Could you say how many lines in the entries contain the string "What"? Give only that number.

(Supplied information begins)

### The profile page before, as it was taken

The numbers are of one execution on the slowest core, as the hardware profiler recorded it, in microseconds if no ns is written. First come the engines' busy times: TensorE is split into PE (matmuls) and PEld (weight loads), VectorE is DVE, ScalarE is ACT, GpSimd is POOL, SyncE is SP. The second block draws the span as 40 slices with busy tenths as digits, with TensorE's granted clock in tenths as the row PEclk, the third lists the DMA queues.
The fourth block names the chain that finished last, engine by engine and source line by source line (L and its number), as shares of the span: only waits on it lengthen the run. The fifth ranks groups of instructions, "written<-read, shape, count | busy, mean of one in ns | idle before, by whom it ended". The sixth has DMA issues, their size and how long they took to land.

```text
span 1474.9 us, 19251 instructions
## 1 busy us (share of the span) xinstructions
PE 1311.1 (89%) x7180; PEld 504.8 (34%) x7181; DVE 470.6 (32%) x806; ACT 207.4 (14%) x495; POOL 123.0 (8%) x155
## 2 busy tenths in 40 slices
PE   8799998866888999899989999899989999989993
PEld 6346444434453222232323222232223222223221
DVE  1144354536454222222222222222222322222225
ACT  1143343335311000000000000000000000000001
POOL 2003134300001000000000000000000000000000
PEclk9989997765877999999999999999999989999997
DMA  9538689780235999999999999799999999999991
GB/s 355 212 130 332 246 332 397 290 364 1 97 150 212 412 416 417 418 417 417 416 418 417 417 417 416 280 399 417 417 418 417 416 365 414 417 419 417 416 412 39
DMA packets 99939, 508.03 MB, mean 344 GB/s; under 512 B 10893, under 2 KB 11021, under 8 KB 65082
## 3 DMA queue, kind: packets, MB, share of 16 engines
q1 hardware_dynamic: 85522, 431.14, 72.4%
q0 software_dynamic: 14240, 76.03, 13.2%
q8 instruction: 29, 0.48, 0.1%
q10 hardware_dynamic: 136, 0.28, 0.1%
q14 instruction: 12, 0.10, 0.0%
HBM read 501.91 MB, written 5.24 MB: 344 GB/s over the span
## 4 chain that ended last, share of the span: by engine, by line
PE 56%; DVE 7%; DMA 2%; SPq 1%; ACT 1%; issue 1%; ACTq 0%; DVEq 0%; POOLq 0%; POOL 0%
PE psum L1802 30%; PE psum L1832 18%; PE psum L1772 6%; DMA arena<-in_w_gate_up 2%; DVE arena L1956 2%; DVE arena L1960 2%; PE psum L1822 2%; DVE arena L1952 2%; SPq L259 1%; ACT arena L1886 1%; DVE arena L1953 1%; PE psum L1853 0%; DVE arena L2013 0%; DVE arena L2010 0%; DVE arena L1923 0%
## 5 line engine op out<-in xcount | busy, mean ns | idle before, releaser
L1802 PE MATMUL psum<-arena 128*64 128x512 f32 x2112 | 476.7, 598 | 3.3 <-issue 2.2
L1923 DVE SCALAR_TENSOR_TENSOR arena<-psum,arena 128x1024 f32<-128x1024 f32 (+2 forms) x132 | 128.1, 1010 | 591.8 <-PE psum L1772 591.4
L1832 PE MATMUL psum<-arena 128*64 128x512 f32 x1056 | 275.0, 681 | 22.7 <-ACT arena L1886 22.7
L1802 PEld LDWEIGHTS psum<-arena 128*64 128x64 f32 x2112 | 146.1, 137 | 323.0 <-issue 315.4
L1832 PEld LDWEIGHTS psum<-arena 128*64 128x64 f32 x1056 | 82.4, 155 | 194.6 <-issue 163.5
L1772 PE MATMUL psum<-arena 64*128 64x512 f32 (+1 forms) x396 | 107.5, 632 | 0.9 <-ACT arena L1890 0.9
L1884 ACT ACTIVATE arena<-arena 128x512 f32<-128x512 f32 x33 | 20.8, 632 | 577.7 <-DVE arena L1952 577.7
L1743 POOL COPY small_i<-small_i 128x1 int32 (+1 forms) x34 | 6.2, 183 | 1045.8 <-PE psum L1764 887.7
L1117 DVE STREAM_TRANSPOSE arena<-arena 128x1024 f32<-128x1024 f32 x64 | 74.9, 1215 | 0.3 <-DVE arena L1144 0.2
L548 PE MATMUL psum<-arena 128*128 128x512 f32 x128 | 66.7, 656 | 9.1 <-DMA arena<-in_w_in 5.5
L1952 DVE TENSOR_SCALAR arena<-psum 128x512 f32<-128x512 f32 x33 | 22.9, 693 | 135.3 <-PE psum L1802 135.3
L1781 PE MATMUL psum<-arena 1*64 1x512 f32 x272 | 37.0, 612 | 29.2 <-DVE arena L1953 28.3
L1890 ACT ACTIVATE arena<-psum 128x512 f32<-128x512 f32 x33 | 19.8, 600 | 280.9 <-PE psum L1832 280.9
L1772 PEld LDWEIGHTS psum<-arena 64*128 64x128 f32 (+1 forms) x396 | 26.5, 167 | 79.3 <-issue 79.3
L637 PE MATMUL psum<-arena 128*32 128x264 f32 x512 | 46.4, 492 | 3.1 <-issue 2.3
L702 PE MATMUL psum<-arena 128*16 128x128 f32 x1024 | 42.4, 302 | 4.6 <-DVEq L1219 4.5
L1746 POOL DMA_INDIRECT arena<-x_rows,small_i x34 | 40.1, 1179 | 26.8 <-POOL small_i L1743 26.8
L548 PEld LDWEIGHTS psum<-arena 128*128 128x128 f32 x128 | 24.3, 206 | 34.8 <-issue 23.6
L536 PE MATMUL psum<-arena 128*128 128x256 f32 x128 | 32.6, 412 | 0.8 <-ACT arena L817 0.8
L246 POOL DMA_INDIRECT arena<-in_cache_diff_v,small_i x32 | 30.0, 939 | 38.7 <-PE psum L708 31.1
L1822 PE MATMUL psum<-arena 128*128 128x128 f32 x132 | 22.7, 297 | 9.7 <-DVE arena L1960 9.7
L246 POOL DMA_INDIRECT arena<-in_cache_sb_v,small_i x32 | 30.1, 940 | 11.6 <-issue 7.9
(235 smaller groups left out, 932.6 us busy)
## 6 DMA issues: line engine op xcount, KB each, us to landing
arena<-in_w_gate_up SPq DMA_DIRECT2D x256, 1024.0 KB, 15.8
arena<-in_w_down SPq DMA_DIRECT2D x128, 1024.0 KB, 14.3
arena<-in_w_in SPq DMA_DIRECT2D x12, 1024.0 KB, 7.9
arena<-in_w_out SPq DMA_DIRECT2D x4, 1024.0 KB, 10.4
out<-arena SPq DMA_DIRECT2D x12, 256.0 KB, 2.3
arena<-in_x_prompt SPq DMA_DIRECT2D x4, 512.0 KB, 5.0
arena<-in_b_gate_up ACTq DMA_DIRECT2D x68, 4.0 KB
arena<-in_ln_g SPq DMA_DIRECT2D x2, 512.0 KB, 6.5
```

(Supplied information ends)
(Supplied information begins)

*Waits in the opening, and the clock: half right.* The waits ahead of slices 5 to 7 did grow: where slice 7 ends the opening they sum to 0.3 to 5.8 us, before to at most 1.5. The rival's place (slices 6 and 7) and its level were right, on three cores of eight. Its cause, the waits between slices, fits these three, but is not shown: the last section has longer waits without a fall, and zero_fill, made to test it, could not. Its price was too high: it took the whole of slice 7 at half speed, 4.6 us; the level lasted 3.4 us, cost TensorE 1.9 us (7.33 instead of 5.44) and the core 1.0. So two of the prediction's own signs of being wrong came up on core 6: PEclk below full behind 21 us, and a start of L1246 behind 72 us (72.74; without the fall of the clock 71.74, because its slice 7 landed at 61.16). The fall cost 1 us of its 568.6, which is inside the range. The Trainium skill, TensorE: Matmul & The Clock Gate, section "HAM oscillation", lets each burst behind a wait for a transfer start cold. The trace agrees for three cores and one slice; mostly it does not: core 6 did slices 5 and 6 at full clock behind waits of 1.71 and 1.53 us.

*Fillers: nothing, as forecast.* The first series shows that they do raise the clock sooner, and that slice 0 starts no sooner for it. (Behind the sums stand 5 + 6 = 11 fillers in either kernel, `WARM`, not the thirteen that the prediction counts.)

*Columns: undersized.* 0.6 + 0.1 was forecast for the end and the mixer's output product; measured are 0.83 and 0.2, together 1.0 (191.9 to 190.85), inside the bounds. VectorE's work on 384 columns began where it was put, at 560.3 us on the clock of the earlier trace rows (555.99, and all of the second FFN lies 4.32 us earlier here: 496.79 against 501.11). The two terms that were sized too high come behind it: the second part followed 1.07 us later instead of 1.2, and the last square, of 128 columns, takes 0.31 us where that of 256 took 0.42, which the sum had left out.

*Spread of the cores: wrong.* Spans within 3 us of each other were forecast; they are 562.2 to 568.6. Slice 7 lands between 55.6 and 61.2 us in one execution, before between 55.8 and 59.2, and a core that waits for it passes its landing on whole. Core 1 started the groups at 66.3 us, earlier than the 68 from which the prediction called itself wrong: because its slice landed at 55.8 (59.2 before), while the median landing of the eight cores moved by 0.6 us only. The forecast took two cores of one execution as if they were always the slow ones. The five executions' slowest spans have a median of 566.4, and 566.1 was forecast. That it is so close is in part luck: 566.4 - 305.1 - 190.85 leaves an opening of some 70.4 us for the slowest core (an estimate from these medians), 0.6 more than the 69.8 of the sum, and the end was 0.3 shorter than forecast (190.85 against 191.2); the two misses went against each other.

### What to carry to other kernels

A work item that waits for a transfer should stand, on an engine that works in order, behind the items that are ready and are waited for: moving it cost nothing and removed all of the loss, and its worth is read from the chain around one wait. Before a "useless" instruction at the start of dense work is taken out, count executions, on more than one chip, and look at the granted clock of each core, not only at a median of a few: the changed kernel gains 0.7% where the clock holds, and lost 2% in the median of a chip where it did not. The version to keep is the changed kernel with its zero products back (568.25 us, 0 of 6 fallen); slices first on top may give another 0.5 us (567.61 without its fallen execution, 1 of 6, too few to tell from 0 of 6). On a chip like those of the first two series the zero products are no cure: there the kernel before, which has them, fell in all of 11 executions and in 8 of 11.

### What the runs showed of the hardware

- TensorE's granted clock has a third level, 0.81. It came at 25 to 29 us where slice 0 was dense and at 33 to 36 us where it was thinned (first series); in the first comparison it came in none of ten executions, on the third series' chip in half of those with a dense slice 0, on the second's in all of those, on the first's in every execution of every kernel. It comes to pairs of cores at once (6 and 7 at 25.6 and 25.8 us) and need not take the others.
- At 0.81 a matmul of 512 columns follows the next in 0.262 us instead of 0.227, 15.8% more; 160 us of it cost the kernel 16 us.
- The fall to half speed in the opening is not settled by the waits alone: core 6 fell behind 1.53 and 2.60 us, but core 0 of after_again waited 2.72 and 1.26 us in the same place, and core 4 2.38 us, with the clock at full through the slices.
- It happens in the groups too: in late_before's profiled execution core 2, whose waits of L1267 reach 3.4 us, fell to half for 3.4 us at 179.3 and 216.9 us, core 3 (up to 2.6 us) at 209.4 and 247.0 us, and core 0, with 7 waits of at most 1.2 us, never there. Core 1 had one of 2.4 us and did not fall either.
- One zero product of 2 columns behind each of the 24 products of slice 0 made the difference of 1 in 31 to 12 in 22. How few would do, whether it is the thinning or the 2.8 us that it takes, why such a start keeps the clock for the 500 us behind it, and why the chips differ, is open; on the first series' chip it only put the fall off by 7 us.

(Supplied information ends)

Result for this task>
2